• _Record extracts_
"""

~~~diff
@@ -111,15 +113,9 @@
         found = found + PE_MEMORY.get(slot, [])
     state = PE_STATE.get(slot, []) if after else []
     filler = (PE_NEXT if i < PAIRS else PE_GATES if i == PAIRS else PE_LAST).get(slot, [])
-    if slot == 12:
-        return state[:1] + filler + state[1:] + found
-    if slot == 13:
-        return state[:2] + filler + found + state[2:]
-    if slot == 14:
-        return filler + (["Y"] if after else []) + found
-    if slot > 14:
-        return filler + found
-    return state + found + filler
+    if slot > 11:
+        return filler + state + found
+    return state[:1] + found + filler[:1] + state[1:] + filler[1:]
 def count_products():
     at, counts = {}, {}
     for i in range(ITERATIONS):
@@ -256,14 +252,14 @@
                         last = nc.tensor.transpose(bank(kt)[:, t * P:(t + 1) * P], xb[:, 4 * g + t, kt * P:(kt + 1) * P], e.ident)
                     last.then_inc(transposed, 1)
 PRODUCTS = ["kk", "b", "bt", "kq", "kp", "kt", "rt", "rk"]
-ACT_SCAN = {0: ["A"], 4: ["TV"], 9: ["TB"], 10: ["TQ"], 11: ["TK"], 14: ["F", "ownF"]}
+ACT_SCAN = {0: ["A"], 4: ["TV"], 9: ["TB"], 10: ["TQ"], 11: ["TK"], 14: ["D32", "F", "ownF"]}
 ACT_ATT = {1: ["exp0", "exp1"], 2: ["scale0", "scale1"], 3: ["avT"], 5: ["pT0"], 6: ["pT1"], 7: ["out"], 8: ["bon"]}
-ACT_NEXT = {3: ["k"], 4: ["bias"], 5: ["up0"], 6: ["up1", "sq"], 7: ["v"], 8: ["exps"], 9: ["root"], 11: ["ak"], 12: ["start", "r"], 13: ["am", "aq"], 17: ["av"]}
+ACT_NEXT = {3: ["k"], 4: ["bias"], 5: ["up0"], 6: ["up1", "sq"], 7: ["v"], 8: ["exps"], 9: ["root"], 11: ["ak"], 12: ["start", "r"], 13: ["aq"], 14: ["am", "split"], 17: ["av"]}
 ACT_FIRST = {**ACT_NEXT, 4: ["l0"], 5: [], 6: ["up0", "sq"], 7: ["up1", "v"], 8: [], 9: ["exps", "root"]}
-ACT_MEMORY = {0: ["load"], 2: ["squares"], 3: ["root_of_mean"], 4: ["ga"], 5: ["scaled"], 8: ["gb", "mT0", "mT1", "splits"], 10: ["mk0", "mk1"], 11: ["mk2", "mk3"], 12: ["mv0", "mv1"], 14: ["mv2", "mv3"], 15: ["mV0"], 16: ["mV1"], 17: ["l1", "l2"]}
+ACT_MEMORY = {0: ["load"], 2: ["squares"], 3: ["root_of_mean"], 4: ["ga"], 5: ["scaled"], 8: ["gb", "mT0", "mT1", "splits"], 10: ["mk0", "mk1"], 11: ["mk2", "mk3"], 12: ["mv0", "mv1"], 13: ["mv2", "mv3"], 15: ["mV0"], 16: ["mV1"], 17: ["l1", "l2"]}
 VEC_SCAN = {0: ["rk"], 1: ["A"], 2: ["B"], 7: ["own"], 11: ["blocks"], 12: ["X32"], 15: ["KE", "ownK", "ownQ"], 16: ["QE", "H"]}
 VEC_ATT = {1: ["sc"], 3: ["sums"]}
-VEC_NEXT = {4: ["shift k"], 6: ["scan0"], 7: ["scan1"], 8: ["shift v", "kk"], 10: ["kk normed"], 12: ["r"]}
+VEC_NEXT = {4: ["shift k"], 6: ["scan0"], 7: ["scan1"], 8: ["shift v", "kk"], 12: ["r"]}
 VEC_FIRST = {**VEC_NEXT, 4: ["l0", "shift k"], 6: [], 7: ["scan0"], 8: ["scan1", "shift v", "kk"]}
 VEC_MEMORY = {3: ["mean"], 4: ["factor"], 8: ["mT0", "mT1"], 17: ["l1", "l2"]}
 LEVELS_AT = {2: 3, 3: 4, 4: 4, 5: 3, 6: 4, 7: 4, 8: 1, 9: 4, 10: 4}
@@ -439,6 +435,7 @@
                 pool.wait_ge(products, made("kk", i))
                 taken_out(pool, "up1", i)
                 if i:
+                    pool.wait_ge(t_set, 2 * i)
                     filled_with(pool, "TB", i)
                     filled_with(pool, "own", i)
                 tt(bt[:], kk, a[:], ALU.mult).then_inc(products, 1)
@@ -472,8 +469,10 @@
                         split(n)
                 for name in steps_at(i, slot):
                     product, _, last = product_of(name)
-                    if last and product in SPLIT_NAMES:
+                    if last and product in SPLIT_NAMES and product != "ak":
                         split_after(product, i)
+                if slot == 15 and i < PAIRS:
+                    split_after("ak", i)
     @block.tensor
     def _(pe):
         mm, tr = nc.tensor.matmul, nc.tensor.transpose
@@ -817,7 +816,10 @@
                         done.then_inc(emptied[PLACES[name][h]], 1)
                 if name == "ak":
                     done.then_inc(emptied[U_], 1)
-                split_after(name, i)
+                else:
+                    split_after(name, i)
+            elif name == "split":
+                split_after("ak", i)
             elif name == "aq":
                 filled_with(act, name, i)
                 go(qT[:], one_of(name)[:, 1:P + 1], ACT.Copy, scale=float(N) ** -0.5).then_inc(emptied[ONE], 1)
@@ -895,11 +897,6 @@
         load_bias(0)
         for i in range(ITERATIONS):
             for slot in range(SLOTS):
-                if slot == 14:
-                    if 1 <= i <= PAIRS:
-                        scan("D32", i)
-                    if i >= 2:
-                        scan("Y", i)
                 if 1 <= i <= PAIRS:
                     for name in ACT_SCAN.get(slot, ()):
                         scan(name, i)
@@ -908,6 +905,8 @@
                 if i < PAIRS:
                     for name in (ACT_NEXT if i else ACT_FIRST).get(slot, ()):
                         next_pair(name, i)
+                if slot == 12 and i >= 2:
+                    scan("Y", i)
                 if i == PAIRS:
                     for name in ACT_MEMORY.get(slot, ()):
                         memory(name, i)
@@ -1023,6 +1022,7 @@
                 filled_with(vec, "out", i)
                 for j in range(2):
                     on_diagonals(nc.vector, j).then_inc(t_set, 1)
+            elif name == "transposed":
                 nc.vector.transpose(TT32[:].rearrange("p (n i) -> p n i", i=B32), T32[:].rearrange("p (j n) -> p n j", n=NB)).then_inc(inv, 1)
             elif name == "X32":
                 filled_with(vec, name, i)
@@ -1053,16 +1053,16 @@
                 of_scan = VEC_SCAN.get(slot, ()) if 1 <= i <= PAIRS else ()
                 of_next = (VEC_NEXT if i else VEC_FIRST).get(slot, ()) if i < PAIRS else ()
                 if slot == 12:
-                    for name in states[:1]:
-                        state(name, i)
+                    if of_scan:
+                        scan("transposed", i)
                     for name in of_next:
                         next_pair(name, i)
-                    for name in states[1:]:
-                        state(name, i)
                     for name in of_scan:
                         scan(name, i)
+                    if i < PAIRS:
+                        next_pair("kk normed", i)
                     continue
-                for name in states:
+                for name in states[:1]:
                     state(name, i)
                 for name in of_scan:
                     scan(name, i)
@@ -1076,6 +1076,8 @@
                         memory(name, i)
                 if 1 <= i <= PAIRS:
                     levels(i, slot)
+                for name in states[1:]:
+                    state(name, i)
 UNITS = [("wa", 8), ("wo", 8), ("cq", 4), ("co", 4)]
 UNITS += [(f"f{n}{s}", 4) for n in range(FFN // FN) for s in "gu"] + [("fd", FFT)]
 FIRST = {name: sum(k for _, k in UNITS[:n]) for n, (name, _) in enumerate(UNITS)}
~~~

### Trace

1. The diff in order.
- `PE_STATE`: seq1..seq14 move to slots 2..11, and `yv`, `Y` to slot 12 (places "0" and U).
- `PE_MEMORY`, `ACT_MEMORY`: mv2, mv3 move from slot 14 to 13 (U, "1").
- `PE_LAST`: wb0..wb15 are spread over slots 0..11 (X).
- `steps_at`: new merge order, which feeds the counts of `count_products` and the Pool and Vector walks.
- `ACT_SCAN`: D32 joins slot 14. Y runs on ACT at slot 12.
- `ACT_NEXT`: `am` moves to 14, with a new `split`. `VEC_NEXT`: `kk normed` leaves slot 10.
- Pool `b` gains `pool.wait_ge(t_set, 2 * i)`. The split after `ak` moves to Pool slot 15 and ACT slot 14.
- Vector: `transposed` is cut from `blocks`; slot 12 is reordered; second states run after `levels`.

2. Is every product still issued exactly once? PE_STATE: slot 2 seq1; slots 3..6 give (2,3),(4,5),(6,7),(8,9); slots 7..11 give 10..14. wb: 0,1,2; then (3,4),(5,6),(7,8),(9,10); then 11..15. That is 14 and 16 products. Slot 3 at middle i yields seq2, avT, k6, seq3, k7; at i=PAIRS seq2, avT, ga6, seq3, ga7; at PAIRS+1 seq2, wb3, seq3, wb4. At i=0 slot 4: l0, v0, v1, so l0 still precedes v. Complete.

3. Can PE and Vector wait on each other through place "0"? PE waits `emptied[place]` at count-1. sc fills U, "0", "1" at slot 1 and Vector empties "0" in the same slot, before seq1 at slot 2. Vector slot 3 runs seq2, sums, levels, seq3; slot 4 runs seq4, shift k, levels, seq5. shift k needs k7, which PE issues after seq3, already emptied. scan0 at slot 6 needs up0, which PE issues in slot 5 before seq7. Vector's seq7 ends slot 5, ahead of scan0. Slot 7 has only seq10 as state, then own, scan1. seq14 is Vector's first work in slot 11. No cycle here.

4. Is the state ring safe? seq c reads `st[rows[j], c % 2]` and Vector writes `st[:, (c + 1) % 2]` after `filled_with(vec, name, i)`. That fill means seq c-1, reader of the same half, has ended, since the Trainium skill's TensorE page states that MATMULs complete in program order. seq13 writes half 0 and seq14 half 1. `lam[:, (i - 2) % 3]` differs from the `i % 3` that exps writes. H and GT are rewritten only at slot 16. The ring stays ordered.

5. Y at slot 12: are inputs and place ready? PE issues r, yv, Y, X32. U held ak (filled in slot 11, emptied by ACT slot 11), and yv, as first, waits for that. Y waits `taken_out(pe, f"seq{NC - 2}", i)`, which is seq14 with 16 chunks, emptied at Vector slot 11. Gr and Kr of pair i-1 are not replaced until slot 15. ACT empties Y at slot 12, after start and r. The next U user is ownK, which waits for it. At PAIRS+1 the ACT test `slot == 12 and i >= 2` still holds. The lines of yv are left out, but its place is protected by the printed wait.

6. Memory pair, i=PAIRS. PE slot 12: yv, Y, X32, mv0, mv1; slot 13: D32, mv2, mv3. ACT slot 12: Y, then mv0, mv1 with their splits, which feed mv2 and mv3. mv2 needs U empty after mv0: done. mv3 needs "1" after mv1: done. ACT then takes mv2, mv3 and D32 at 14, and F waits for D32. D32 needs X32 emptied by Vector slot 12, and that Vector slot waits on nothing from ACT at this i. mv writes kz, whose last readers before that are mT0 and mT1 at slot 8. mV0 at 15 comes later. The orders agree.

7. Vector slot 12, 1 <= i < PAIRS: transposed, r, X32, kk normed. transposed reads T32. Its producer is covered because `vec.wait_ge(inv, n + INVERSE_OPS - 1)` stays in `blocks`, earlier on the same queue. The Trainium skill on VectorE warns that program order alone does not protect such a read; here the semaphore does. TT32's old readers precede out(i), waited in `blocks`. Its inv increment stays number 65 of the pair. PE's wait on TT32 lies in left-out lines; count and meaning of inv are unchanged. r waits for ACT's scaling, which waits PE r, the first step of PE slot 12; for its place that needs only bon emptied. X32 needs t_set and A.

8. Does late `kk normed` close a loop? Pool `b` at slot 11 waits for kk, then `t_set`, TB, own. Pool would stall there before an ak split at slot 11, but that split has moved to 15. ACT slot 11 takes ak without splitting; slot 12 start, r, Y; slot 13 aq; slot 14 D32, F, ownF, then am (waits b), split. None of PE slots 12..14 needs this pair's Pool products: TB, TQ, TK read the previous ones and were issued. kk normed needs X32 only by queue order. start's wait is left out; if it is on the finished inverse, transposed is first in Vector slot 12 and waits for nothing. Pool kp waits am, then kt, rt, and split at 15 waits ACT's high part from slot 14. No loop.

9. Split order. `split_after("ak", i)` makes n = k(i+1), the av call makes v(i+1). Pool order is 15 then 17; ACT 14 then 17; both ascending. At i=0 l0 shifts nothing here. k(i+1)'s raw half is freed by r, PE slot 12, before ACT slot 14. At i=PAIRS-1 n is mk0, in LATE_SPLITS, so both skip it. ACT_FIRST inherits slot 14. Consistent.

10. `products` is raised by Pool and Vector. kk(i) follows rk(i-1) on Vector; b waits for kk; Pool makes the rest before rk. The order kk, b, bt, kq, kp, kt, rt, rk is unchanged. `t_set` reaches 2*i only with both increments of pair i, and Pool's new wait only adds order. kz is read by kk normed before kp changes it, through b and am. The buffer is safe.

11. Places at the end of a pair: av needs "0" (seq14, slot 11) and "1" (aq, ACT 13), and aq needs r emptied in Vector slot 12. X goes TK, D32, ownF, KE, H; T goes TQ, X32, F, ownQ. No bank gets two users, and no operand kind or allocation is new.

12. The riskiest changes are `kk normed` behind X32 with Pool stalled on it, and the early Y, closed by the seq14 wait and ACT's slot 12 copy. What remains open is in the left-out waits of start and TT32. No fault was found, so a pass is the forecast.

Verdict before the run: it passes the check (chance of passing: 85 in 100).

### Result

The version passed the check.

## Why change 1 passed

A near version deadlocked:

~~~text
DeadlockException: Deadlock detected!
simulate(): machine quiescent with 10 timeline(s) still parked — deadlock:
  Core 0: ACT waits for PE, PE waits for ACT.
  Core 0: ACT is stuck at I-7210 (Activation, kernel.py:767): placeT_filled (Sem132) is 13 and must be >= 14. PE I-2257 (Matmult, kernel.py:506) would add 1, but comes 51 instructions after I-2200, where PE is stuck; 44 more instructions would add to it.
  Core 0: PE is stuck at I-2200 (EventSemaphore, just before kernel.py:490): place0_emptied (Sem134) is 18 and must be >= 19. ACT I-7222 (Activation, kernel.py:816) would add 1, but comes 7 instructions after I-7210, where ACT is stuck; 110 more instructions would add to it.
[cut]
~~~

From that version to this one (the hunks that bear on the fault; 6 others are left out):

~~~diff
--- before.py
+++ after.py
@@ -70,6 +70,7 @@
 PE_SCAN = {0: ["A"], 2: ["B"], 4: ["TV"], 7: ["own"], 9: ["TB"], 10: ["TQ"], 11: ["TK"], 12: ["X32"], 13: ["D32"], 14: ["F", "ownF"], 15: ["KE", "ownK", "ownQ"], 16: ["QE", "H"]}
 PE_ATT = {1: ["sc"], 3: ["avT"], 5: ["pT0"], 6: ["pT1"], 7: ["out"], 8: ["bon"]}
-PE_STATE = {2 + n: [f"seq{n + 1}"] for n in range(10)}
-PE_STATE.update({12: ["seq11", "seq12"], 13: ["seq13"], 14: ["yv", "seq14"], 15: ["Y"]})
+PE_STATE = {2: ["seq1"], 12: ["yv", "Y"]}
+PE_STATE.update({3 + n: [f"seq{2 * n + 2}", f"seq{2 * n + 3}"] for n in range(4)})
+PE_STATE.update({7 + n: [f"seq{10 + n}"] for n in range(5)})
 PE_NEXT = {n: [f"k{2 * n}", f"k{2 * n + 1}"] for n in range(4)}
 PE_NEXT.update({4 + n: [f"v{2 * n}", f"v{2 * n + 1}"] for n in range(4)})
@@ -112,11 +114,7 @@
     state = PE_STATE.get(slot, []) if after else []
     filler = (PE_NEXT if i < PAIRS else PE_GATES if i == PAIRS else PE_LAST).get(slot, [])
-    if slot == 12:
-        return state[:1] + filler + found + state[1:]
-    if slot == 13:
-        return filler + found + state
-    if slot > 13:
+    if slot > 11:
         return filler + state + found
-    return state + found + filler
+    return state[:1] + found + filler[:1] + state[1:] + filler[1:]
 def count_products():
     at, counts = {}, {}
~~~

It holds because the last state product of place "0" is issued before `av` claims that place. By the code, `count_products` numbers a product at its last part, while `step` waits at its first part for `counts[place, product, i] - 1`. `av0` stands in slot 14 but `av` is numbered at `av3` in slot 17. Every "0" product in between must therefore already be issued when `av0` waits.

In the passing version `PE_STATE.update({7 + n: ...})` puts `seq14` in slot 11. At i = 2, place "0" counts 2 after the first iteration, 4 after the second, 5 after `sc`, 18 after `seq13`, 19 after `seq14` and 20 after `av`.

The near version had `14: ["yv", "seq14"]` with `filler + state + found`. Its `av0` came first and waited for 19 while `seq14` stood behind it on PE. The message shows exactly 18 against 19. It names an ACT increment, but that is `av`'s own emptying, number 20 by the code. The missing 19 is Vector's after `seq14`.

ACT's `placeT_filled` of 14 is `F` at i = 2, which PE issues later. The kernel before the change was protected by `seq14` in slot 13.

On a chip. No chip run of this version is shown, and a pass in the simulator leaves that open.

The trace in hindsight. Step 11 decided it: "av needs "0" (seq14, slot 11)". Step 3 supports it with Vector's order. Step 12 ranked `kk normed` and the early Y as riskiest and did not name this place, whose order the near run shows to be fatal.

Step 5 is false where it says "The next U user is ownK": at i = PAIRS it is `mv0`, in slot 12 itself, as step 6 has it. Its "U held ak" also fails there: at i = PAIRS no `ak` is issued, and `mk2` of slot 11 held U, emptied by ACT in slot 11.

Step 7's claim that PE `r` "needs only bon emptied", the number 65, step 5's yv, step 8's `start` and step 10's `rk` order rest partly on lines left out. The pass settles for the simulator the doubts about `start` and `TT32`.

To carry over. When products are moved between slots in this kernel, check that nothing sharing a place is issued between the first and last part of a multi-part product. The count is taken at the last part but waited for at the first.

"""

• _The task_
In your answer, include only the lines above starting at the line that holds "at slot 12." and ending at the line that holds "3. Can PE and", copied exactly.

• _Answer to this task_
- `ACT_SCAN`: D32 joins slot 14. Y runs on ACT at slot 12.
- `ACT_NEXT`: `am` moves to 14, with a new `split`. `VEC_NEXT`: `kk normed` leaves slot 10.
- Pool `b` gains `pool.wait_ge(t_set, 2 * i)`. The split after `ak` moves to Pool slot 15 and ACT slot 14.
- Vector: `transposed` is cut from `blocks`; slot 12 is reordered; second states run after `levels`.

2. Is every product still issued exactly once? PE_STATE: slot 2 seq1; slots 3..6 give (2,3),(4,5),(6,7),(8,9); slots 7..11 give 10..14. wb: 0,1,2; then (3,4),(5,6),(7,8),(9,10); then 11..15. That is 14 and 16 products. Slot 3 at middle i yields seq2, avT, k6, seq3, k7; at i=PAIRS seq2, avT, ga6, seq3, ga7; at PAIRS+1 seq2, wb3, seq3, wb4. At i=0 slot 4: l0, v0, v1, so l0 still precedes v. Complete.

3. Can PE and Vector wait on each other through place "0"? PE waits `emptied[place]` at count-1. sc fills U, "0", "1" at slot 1 and Vector empties "0" in the same slot, before seq1 at slot 2. Vector slot 3 runs seq2, sums, levels, seq3; slot 4 runs seq4, shift k, levels, seq5. shift k needs k7, which PE issues after seq3, already emptied. scan0 at slot 6 needs up0, which PE issues in slot 5 before seq7. Vector's seq7 ends slot 5, ahead of scan0. Slot 7 has only seq10 as state, then own, scan1. seq14 is Vector's first work in slot 11. No cycle here.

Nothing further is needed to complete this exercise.